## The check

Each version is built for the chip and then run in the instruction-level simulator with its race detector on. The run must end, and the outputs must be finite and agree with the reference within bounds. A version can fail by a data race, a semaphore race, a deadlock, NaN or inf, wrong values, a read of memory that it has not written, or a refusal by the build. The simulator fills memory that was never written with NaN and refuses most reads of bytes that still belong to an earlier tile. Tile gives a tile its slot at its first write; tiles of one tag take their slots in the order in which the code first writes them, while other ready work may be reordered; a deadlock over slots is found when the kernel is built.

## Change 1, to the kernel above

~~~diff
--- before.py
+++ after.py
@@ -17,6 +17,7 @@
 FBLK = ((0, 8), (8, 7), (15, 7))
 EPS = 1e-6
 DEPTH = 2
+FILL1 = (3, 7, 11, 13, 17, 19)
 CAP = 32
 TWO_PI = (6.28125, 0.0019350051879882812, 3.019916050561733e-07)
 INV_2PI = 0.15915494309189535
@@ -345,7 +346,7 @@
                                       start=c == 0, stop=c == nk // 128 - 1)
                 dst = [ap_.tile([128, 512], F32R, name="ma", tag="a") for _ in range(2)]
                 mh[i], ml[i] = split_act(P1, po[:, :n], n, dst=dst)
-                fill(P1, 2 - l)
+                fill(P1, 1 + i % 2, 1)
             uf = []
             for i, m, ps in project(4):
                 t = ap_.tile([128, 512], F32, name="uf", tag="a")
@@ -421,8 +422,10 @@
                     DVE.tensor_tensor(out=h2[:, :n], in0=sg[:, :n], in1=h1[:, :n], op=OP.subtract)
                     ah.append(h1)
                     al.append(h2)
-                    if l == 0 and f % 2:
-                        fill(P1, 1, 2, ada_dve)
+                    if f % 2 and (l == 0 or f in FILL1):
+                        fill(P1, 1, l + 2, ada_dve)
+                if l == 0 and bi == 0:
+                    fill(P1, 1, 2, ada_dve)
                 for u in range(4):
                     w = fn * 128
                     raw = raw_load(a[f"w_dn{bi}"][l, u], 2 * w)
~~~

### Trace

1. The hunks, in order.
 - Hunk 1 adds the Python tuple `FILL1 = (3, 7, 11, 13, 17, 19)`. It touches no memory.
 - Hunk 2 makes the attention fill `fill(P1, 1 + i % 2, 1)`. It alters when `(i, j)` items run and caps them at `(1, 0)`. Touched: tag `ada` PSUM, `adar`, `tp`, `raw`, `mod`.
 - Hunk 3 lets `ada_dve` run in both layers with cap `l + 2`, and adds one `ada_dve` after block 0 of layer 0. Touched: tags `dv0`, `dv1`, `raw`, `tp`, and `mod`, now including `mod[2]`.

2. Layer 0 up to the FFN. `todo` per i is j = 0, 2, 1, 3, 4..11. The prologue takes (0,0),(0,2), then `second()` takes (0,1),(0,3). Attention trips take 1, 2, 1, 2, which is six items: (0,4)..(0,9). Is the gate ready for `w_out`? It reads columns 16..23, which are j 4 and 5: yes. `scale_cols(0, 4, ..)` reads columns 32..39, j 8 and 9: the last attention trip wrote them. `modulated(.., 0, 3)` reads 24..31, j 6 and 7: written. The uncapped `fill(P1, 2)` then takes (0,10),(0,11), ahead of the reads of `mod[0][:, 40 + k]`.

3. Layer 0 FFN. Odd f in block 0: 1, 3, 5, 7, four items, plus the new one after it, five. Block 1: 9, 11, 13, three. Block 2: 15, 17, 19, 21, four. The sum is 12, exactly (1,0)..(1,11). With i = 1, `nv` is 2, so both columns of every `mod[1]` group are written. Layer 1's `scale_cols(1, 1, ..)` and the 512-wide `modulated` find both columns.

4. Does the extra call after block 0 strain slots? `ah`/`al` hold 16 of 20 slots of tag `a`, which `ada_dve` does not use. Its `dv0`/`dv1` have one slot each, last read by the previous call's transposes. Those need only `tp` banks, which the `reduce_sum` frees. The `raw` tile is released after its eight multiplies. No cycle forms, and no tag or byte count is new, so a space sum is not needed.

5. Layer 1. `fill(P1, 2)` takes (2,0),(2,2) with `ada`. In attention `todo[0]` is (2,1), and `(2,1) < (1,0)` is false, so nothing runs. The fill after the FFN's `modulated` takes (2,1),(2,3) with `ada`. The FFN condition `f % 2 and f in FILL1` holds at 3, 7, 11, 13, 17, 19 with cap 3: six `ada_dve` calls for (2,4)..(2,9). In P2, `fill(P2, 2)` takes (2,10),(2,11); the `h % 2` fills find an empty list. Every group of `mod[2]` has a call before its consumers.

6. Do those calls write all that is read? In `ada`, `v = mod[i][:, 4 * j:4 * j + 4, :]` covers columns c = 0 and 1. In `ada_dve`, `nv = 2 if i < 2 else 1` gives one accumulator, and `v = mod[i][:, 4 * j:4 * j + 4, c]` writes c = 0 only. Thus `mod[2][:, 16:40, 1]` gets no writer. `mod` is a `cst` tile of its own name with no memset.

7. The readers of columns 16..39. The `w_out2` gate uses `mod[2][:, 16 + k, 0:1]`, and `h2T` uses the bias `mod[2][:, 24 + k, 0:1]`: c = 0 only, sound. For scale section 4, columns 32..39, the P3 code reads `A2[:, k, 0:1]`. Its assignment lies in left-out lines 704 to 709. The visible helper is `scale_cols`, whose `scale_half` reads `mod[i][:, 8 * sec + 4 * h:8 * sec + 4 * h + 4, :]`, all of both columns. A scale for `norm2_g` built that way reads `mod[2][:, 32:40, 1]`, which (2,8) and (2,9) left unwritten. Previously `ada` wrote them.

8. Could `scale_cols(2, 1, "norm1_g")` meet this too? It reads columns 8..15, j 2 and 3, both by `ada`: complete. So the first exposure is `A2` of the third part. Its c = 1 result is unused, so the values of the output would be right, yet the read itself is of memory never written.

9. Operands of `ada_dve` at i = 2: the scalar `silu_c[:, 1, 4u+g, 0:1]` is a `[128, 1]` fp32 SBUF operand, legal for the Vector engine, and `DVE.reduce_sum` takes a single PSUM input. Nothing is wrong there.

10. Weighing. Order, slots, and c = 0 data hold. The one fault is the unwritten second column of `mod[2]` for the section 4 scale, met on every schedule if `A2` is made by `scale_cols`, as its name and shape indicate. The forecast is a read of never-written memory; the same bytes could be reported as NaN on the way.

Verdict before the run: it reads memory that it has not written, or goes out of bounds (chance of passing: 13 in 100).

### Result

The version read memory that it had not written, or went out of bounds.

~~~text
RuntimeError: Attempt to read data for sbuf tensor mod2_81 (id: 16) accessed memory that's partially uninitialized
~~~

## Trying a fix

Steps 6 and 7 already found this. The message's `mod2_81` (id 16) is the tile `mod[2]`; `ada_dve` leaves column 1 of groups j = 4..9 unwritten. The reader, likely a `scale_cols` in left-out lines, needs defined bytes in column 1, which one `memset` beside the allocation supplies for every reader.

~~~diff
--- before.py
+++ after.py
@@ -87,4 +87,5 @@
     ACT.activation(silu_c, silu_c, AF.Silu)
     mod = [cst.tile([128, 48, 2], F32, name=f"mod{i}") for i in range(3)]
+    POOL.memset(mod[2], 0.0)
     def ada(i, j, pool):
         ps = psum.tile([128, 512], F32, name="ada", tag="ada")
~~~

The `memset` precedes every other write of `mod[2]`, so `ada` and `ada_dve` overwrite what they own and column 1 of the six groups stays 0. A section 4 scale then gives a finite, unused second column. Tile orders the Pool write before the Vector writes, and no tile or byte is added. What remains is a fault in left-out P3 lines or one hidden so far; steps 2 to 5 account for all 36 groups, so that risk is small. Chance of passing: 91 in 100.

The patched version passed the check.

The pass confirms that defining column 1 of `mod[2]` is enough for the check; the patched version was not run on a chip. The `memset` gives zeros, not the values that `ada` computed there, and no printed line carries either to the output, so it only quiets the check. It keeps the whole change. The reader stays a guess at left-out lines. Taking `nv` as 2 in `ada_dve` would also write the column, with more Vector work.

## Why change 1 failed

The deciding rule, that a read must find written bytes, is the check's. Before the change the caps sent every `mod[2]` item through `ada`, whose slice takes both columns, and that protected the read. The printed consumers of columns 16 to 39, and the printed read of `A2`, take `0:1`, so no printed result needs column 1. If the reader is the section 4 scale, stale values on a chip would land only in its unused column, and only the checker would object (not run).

--

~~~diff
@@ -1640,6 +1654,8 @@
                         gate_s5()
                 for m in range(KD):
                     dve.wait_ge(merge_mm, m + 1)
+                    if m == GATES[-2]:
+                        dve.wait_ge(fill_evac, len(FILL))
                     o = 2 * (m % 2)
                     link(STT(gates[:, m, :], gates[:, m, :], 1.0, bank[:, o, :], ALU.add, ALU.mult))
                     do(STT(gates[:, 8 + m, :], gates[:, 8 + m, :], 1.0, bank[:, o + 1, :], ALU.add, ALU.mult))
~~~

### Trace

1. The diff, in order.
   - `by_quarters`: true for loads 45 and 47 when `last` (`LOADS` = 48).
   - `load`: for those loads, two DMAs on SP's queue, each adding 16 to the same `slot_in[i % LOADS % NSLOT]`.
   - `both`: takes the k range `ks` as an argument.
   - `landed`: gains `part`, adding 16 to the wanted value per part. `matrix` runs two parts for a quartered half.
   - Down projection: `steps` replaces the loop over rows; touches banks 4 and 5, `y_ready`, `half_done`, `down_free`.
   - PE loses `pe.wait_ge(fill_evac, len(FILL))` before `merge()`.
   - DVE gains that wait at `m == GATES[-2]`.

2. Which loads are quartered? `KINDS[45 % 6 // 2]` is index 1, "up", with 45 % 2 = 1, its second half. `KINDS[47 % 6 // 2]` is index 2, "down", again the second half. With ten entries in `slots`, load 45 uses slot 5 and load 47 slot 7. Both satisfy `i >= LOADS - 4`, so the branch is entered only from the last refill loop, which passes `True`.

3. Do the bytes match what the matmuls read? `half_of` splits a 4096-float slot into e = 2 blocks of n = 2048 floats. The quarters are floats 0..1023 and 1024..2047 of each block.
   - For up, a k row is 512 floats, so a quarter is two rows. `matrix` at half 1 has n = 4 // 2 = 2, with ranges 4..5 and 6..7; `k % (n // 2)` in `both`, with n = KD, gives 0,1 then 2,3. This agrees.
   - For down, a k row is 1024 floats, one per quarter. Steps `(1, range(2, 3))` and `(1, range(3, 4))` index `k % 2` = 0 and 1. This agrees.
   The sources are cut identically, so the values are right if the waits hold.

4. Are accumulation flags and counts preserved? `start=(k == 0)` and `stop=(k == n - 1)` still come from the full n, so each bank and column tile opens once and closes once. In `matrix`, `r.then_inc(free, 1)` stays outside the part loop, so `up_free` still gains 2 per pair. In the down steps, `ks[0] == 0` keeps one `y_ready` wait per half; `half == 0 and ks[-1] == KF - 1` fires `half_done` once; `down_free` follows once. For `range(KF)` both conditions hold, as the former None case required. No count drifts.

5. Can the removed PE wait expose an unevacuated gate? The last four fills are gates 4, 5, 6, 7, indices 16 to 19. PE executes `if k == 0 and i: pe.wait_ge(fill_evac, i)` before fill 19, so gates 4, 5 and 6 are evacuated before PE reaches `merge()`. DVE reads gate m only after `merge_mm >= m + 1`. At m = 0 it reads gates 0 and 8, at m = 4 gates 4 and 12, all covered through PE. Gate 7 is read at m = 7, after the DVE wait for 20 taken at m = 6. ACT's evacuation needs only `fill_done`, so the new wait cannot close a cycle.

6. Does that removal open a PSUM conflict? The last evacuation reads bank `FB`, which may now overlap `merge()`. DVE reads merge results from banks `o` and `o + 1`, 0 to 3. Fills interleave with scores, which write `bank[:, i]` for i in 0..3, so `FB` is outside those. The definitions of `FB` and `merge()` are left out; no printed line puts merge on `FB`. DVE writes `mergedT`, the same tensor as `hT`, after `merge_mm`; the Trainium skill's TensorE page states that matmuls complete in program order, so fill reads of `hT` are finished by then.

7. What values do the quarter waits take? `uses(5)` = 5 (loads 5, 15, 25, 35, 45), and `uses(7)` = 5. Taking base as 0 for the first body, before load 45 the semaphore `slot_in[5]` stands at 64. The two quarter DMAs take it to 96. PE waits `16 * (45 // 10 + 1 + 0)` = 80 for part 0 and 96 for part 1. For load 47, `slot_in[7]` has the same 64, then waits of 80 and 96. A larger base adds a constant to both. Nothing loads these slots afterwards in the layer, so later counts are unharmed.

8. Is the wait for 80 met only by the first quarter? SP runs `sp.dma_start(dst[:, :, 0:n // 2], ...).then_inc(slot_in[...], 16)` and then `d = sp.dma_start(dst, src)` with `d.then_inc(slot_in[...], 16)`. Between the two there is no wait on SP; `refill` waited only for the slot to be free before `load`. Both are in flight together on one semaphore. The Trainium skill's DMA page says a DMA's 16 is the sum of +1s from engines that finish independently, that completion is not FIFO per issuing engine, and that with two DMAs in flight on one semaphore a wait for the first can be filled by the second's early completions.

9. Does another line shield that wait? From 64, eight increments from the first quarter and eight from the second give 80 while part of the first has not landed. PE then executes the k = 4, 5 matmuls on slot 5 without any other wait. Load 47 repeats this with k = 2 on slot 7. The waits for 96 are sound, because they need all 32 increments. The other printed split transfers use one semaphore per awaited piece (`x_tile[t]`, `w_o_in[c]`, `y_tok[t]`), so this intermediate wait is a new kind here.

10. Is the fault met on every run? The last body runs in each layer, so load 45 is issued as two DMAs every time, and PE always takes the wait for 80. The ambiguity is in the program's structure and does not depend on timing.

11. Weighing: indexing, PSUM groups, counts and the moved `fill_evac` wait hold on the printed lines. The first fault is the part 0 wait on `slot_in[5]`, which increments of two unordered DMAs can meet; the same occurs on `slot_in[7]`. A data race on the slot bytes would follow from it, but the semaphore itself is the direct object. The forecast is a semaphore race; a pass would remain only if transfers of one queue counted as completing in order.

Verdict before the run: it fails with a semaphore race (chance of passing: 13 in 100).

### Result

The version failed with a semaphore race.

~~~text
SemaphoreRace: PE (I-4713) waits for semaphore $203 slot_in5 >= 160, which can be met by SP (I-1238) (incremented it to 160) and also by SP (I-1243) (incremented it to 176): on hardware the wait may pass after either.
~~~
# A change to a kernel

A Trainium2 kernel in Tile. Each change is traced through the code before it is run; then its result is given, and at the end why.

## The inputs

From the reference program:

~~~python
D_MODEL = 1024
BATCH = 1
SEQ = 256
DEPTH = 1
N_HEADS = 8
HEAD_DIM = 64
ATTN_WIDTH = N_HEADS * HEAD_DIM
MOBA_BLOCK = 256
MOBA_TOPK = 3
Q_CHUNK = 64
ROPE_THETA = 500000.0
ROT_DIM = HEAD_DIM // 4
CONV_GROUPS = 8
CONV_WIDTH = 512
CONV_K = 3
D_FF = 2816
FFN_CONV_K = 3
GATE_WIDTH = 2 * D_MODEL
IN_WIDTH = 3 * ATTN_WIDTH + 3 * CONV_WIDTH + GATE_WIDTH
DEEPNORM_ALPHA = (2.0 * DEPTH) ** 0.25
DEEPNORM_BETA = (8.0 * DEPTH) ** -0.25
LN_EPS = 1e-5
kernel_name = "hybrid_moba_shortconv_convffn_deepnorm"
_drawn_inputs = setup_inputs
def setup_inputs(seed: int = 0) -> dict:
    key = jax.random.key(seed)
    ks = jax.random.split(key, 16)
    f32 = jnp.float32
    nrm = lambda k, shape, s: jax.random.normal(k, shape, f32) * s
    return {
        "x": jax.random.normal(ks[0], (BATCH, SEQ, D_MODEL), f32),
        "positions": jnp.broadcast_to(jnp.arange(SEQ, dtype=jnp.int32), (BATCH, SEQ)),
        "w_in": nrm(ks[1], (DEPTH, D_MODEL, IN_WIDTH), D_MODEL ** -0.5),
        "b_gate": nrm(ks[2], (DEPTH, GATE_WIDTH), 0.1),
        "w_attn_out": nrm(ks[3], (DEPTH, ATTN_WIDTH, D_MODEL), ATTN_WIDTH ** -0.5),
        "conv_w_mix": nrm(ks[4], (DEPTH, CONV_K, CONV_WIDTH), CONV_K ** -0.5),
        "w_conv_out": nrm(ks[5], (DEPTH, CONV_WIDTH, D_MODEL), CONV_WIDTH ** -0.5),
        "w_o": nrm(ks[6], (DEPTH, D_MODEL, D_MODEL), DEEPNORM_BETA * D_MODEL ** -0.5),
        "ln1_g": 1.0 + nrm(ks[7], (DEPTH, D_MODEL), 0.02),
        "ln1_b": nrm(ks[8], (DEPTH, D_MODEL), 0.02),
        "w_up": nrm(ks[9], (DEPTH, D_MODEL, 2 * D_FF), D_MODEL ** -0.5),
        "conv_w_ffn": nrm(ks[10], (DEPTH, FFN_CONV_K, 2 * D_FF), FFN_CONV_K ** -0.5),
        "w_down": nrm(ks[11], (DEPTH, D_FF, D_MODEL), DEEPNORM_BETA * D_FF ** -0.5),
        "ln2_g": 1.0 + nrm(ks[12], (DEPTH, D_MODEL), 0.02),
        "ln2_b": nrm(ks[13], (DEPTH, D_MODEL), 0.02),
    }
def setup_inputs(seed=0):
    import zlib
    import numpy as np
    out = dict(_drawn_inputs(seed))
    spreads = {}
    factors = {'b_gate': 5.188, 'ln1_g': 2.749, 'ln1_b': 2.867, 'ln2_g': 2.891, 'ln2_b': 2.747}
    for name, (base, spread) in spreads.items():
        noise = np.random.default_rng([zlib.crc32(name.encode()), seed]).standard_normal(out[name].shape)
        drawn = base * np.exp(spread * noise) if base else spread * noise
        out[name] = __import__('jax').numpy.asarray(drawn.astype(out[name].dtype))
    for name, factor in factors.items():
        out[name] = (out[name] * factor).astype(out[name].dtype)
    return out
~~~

- Your goal: Using the data above, reproduce exactly the lines between those holding "a quartered half." and "- For down, a", inclusive, and no others.

- Output:
   - `landed`: gains `part`, adding 16 to the wanted value per part. `matrix` runs two parts for a quartered half.
   - Down projection: `steps` replaces the loop over rows; touches banks 4 and 5, `y_ready`, `half_done`, `down_free`.
   - PE loses `pe.wait_ge(fill_evac, len(FILL))` before `merge()`.
   - DVE gains that wait at `m == GATES[-2]`.

2. Which loads are quartered? `KINDS[45 % 6 // 2]` is index 1, "up", with 45 % 2 = 1, its second half. `KINDS[47 % 6 // 2]` is index 2, "down", again the second half. With ten entries in `slots`, load 45 uses slot 5 and load 47 slot 7. Both satisfy `i >= LOADS - 4`, so the branch is entered only from the last refill loop, which passes `True`.

3. Do the bytes match what the matmuls read? `half_of` splits a 4096-float slot into e = 2 blocks of n = 2048 floats. The quarters are floats 0..1023 and 1024..2047 of each block.
   - For up, a k row is 512 floats, so a quarter is two rows. `matrix` at half 1 has n = 4 // 2 = 2, with ranges 4..5 and 6..7; `k % (n // 2)` in `both`, with n = KD, gives 0,1 then 2,3. This agrees.
   - For down, a k row is 1024 floats, one per quarter. Steps `(1, range(2, 3))` and `(1, range(3, 4))` index `k % 2` = 0 and 1. This agrees.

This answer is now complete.